[WHAT THE TASK REQUIRES]
Check each line below for the word "value" and give the number of lines that have it, nothing more.

[LISTED ENTRIES]
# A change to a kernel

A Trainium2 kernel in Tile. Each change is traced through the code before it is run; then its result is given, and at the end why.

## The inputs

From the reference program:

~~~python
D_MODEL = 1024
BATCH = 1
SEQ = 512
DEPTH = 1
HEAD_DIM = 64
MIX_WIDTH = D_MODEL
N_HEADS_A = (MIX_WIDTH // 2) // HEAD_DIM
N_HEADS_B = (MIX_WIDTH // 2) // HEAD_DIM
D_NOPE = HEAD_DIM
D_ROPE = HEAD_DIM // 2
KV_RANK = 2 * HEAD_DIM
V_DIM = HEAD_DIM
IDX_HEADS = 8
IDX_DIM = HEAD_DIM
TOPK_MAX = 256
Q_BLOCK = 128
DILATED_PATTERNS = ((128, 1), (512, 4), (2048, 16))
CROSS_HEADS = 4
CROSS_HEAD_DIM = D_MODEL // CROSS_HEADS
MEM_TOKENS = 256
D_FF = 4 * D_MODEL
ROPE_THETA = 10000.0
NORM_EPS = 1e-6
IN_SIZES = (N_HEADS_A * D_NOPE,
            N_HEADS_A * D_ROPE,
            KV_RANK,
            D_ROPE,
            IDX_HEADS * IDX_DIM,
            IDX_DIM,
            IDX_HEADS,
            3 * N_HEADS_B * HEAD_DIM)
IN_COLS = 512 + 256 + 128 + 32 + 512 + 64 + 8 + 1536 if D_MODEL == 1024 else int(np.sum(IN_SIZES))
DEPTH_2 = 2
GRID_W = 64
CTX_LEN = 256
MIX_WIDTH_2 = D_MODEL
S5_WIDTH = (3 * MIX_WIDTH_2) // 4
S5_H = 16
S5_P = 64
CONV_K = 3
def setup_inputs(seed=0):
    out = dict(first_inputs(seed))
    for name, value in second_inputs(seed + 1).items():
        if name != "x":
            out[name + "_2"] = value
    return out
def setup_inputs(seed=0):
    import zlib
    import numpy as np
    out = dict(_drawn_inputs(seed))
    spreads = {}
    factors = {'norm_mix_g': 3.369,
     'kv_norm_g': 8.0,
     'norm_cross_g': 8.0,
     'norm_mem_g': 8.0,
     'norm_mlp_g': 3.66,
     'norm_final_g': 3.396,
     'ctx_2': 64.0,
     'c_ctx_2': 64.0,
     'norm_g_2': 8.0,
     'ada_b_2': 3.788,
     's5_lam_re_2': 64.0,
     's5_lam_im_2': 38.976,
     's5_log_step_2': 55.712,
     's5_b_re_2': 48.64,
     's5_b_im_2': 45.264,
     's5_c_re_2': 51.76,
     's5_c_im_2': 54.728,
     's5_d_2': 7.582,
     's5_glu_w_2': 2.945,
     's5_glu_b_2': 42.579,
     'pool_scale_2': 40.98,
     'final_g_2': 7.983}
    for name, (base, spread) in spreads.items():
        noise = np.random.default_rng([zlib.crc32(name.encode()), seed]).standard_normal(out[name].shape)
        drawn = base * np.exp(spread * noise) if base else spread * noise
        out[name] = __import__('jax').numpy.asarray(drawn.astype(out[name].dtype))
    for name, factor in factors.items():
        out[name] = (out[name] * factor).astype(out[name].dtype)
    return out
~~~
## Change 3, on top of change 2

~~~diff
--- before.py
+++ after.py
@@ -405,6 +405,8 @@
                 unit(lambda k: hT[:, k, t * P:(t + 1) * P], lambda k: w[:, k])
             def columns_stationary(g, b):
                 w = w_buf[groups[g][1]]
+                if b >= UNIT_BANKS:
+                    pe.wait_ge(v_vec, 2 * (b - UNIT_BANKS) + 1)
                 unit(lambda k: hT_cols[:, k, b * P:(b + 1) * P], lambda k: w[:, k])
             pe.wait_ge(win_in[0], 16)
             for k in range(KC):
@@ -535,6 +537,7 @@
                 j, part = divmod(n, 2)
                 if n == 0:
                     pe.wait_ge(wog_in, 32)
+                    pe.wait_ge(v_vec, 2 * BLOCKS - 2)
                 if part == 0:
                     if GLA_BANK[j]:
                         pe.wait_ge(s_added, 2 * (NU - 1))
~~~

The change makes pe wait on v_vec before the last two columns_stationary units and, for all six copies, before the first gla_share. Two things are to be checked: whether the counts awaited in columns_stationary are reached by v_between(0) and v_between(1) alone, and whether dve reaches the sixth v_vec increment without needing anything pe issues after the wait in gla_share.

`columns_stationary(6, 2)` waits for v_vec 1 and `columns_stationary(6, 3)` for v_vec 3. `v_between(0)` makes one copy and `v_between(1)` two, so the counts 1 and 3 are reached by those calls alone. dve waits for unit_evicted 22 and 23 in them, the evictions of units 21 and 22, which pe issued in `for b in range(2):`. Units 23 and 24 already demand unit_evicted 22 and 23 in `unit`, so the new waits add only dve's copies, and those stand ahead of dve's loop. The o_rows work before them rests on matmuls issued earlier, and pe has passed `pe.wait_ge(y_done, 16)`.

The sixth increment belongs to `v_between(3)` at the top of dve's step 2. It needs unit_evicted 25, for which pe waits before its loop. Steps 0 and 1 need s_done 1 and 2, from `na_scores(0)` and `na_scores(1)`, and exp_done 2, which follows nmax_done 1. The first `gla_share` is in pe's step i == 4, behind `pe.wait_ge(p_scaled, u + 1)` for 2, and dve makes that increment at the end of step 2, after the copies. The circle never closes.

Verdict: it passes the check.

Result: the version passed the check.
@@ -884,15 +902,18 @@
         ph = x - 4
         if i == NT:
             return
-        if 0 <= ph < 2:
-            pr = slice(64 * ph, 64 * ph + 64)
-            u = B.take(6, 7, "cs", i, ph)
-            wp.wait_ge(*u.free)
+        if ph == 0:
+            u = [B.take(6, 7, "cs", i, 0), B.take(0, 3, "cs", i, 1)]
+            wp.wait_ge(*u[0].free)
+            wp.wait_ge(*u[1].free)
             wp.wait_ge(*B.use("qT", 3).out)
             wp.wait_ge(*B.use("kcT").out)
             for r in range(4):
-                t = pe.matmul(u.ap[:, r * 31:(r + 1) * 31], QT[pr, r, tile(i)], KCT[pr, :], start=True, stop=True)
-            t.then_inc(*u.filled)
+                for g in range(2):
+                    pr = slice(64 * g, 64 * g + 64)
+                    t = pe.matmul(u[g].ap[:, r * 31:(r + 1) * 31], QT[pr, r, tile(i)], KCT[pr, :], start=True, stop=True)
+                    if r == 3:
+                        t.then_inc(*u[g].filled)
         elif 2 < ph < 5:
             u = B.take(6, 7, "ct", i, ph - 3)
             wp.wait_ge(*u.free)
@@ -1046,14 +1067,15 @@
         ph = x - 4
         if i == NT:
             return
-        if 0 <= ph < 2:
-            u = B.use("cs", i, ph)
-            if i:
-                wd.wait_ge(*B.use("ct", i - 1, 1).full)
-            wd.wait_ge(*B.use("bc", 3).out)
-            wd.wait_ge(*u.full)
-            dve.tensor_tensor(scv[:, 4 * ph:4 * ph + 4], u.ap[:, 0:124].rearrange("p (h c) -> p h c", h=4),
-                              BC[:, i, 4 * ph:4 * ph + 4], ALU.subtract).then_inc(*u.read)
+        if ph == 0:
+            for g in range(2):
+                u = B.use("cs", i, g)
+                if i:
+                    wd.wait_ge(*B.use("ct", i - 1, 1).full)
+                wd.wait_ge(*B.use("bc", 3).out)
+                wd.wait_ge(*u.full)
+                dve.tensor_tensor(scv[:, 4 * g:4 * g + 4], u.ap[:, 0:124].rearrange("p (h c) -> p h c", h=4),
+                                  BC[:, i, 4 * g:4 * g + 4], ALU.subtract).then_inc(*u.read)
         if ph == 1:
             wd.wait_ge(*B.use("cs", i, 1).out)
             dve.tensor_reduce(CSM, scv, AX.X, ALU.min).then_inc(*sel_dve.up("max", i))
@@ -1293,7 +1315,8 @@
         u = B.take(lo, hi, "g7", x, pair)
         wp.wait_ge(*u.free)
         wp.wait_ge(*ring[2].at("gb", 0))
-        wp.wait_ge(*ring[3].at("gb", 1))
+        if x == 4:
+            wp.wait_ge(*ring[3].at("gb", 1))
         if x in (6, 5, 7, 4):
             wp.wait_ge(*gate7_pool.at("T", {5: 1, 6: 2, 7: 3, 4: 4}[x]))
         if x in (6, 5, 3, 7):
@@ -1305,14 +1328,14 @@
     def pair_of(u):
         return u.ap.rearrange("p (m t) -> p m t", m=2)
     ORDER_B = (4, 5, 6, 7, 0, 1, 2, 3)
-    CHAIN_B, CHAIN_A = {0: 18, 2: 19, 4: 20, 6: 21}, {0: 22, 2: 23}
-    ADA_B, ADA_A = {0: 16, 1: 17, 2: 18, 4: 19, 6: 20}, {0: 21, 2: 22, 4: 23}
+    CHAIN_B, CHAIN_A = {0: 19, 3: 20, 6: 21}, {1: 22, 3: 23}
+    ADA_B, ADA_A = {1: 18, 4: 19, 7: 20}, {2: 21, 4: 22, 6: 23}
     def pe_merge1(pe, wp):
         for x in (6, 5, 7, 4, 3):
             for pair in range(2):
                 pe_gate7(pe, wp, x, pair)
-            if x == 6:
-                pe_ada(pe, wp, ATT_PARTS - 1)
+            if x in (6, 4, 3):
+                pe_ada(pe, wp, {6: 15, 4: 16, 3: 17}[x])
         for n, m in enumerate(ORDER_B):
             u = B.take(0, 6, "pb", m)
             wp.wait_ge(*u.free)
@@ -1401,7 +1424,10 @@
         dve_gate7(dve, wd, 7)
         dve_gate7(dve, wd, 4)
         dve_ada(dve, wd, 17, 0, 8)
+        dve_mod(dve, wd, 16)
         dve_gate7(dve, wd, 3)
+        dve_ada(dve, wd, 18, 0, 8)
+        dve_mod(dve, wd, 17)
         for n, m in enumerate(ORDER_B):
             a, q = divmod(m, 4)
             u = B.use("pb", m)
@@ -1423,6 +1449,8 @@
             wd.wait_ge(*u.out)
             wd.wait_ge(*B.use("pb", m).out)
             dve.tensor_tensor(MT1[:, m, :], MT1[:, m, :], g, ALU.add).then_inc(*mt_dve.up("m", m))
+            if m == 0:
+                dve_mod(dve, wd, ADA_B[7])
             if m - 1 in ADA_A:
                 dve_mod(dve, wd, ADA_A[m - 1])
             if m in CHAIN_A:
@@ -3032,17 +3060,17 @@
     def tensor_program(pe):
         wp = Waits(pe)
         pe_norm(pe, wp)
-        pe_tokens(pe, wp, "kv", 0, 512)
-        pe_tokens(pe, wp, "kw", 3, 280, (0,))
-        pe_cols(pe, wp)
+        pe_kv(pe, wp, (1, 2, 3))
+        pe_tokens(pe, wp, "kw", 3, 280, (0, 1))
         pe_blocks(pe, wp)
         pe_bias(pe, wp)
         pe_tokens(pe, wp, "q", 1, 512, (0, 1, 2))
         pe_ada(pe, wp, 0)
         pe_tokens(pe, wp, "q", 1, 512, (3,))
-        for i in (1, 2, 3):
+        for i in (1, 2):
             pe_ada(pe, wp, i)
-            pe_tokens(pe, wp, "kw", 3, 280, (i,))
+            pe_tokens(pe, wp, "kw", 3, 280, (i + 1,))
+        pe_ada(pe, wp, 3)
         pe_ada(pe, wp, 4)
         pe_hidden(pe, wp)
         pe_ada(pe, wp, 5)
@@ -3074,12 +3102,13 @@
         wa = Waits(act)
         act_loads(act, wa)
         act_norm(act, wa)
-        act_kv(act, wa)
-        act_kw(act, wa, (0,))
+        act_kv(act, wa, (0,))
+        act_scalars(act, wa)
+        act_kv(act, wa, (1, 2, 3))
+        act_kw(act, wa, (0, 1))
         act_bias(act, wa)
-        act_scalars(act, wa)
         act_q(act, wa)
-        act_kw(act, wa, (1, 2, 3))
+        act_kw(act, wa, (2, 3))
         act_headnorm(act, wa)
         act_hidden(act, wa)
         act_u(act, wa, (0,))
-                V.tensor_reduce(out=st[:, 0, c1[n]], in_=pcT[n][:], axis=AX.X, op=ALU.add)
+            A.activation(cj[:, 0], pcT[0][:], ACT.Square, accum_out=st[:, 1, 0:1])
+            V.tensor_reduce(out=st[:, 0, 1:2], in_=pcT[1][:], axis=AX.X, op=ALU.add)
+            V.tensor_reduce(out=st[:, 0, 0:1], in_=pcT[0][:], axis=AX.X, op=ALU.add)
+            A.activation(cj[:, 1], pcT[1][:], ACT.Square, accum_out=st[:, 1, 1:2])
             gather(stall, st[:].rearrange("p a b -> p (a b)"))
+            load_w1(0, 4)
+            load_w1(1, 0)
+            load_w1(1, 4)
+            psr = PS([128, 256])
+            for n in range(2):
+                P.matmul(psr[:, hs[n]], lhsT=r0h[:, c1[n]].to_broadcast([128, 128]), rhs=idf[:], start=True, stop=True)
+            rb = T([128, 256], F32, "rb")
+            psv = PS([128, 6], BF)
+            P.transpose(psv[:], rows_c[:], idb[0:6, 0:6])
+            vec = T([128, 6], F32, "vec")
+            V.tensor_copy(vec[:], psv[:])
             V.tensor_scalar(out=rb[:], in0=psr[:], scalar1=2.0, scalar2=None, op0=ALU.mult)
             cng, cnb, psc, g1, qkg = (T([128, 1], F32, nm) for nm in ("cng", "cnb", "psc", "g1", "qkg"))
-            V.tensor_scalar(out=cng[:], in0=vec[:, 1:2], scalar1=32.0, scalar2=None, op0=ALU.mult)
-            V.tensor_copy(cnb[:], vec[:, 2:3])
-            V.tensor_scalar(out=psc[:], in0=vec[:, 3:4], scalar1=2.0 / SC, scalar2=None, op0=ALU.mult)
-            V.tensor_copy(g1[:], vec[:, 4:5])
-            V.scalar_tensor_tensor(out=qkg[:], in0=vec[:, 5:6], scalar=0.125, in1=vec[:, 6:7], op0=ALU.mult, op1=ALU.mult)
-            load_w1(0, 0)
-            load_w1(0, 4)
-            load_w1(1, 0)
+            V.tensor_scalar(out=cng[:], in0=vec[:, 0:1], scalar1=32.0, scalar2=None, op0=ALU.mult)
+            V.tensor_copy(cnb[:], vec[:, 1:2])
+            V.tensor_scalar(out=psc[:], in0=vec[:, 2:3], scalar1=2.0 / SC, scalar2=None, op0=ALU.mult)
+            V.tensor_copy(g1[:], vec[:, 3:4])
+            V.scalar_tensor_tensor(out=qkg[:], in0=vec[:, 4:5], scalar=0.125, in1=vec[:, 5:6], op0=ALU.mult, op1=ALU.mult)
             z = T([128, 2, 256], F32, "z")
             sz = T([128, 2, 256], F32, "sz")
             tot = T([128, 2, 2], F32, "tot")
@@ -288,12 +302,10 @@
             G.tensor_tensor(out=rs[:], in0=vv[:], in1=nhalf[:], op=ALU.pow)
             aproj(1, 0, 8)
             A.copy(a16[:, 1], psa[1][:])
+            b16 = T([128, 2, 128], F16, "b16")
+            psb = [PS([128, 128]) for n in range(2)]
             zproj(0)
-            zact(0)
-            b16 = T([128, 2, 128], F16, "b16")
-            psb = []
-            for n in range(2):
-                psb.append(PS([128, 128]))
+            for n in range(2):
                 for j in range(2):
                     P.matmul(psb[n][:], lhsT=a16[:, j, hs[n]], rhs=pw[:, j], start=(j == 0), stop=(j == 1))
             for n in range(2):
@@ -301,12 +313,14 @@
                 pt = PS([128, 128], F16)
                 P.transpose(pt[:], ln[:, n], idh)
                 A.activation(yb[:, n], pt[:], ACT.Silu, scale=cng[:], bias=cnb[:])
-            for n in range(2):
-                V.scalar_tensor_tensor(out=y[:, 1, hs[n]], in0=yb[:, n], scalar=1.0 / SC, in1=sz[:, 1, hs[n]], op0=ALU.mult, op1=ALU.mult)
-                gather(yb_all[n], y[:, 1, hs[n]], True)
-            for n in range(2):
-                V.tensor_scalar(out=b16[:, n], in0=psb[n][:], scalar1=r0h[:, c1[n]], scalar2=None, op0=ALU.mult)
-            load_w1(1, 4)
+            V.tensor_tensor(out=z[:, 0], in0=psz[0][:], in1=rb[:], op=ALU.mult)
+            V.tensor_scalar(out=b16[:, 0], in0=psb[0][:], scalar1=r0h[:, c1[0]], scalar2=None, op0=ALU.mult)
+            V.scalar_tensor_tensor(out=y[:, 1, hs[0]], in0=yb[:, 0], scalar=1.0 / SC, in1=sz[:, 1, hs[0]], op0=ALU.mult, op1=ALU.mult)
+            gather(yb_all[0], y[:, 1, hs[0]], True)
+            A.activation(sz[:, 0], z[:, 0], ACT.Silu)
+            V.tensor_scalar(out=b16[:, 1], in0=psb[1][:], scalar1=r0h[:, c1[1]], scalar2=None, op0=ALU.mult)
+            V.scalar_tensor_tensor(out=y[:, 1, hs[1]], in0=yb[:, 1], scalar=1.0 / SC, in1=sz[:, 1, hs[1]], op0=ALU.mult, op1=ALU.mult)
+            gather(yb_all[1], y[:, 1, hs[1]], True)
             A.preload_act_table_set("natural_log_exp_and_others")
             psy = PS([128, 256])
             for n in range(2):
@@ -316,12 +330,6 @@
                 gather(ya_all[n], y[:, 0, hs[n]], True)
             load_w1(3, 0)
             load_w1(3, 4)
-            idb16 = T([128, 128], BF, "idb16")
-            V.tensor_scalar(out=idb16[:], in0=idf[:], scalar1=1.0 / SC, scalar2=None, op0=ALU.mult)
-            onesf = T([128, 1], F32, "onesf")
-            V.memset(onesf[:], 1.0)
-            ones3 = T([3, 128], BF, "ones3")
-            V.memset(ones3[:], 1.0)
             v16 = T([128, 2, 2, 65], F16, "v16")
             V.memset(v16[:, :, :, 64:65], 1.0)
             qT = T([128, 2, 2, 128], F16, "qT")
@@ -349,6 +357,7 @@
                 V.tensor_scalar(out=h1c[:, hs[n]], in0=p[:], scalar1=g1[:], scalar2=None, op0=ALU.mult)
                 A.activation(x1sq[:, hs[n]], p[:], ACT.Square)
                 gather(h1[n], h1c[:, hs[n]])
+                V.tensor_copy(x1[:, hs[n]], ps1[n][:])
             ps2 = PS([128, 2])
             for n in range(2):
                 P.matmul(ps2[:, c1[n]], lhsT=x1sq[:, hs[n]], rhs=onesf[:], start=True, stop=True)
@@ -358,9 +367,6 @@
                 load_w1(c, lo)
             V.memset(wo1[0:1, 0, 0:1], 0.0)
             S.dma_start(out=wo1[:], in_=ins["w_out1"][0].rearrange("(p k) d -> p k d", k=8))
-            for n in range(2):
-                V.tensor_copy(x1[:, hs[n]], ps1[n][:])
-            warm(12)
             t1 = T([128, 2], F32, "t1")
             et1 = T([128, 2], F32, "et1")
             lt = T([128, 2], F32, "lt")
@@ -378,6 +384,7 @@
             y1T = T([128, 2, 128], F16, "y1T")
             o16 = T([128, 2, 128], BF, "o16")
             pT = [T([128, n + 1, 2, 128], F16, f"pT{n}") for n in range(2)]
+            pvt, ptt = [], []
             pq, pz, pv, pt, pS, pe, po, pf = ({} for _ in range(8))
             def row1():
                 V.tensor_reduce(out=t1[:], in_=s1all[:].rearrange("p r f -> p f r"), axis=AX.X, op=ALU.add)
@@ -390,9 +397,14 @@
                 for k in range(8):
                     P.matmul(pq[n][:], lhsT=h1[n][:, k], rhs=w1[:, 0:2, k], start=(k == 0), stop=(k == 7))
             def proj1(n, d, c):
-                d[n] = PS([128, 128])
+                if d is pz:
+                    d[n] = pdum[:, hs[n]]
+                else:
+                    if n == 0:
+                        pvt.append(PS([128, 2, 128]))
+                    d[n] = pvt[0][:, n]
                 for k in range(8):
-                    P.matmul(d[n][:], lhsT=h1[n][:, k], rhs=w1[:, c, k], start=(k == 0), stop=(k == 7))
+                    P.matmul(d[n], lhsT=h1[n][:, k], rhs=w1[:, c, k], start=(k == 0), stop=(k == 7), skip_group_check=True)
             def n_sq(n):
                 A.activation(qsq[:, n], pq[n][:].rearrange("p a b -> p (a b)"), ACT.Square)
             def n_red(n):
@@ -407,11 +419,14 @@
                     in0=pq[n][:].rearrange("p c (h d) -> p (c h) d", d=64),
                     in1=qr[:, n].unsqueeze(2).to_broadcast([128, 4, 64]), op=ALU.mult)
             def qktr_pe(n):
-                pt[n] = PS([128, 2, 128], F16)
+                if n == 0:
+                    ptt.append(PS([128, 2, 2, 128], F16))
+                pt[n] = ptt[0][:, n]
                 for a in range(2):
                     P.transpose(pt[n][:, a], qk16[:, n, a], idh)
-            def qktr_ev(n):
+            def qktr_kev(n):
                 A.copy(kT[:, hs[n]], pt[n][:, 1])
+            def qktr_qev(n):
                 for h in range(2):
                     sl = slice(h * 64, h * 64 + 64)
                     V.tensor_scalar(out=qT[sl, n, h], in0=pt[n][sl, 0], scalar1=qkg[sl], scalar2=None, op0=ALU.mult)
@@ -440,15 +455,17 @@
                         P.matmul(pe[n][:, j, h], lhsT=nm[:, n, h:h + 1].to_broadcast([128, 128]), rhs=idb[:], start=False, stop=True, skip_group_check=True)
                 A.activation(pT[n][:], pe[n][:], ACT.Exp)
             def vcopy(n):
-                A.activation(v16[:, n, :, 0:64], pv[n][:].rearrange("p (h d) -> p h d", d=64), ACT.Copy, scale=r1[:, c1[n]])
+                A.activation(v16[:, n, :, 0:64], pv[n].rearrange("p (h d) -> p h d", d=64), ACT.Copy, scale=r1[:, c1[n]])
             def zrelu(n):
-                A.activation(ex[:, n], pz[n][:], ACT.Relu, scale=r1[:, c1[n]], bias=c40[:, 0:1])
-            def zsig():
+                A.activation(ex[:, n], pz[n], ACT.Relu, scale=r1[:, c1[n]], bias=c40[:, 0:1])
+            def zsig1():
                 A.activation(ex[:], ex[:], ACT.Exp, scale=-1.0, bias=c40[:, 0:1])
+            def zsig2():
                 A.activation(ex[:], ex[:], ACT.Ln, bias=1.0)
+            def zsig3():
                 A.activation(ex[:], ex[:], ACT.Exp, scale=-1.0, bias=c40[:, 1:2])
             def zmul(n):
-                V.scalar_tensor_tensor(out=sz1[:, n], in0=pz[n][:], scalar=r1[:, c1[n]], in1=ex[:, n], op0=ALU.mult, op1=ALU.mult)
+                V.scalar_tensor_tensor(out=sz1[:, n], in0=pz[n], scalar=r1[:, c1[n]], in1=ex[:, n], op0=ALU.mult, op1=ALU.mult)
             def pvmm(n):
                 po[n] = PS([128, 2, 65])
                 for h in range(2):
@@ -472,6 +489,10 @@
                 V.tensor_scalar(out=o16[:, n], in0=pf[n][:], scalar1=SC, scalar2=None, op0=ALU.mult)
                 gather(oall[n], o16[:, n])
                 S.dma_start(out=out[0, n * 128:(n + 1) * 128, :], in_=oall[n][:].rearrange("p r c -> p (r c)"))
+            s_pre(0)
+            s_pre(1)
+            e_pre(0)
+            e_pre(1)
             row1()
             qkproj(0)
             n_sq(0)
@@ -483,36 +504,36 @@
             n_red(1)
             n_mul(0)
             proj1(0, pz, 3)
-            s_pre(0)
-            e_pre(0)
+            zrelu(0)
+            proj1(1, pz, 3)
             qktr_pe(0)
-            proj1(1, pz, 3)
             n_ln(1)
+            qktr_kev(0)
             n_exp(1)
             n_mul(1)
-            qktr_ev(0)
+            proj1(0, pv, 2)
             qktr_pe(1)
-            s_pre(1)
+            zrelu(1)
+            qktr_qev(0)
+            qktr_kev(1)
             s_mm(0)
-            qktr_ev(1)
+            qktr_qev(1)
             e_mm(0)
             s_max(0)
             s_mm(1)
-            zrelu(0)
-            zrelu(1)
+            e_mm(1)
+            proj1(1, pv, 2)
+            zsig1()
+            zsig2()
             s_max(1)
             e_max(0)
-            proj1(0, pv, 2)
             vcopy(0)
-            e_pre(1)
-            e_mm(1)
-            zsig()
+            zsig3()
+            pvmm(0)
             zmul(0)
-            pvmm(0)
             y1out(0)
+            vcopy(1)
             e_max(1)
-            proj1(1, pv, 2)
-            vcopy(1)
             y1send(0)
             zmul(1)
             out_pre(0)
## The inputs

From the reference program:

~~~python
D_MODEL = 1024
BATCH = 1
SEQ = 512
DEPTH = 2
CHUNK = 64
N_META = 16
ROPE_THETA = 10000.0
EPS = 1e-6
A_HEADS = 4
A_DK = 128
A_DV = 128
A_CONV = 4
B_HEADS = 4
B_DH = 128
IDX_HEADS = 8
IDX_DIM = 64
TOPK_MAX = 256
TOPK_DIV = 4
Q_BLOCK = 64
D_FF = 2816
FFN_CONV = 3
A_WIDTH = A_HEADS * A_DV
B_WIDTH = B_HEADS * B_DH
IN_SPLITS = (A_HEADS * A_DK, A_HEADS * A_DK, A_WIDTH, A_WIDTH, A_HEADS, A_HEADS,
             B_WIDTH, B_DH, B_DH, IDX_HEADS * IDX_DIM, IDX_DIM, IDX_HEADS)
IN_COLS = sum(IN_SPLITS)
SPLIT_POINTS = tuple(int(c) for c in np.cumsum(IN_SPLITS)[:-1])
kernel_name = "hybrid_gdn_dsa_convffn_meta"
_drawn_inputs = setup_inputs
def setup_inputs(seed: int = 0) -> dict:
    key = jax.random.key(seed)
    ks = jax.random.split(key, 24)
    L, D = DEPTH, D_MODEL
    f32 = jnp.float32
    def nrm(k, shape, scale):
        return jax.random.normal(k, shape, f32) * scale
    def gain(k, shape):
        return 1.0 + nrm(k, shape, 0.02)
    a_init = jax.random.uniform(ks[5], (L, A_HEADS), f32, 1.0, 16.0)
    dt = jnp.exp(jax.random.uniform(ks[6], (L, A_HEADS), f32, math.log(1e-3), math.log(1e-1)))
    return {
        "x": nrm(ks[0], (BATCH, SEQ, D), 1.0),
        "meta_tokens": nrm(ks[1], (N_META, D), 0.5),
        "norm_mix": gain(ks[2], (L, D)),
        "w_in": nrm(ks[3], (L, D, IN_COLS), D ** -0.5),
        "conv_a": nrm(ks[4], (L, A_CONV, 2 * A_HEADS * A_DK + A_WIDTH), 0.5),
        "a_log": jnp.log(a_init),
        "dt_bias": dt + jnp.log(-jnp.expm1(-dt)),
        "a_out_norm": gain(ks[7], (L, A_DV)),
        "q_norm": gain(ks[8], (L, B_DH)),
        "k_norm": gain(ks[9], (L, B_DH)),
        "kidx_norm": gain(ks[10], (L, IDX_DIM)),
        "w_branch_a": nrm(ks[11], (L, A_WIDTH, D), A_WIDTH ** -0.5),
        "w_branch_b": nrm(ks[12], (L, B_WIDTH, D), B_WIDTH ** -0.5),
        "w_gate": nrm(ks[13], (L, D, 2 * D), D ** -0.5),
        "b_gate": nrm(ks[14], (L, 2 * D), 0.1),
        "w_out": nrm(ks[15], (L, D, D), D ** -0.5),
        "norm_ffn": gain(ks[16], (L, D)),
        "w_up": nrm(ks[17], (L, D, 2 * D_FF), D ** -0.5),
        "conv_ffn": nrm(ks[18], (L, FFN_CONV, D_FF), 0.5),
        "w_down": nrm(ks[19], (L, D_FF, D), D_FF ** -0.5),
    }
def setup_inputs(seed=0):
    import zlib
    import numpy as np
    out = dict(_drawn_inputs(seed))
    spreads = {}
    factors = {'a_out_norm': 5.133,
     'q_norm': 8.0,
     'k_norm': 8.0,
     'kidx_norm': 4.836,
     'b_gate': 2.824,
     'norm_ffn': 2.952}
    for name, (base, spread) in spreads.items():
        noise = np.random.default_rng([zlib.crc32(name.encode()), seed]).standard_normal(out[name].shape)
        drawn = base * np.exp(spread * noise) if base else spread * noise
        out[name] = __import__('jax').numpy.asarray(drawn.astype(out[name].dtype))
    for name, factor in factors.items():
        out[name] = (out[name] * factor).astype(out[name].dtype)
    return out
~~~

[PROBLEM SOLUTION]
2